TRY IT. Going line by line through the records below, count those with the word "activation" and give only the count.

Content starts

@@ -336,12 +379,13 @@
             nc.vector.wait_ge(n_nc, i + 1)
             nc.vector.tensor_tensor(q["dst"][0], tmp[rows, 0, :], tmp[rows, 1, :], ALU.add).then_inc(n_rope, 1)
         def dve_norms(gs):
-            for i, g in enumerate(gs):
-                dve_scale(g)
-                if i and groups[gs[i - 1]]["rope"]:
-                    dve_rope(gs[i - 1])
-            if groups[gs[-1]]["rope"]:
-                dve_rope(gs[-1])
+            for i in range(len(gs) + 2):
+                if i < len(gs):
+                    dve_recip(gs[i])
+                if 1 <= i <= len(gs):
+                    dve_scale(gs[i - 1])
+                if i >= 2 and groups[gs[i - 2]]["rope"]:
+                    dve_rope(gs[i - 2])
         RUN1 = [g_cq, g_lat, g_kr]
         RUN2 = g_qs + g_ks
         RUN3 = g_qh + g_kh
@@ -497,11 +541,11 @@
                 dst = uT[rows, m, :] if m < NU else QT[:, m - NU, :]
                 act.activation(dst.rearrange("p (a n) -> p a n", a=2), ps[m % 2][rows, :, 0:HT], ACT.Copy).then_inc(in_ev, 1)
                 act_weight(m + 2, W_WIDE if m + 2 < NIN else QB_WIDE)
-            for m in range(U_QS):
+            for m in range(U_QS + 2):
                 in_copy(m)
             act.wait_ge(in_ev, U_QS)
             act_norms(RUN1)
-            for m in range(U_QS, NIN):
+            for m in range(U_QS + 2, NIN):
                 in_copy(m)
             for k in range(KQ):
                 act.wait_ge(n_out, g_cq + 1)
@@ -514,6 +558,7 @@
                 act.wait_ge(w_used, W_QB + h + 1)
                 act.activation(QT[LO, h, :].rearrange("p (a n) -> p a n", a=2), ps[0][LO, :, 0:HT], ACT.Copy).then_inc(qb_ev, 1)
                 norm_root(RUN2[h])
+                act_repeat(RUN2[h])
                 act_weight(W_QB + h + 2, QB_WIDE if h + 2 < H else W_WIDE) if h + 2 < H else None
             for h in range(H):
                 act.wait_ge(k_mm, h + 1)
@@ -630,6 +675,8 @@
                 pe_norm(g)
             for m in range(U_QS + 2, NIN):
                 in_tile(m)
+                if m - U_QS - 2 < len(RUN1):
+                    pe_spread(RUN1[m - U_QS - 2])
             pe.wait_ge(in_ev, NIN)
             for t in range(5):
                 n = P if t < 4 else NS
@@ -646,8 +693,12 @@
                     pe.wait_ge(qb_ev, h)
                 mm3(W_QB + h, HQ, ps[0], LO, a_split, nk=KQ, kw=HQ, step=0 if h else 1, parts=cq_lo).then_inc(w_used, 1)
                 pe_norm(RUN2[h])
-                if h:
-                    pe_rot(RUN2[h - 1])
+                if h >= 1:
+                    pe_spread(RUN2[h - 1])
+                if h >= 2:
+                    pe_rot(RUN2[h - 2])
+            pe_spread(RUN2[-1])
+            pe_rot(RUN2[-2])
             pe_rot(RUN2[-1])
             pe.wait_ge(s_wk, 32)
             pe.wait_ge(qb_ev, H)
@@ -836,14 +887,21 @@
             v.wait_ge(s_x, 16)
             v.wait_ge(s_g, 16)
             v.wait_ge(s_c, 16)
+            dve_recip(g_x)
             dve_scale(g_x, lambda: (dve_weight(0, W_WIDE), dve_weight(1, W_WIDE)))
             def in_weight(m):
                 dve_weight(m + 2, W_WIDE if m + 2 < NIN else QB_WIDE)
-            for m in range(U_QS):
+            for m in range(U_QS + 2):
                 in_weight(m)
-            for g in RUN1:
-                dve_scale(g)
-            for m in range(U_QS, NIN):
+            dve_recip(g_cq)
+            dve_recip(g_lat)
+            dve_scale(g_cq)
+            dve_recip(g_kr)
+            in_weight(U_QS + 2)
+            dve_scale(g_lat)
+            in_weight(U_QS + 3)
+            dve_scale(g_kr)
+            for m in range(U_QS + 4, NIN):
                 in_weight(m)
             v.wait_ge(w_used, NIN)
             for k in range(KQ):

Content ends

TASK RESULT. 2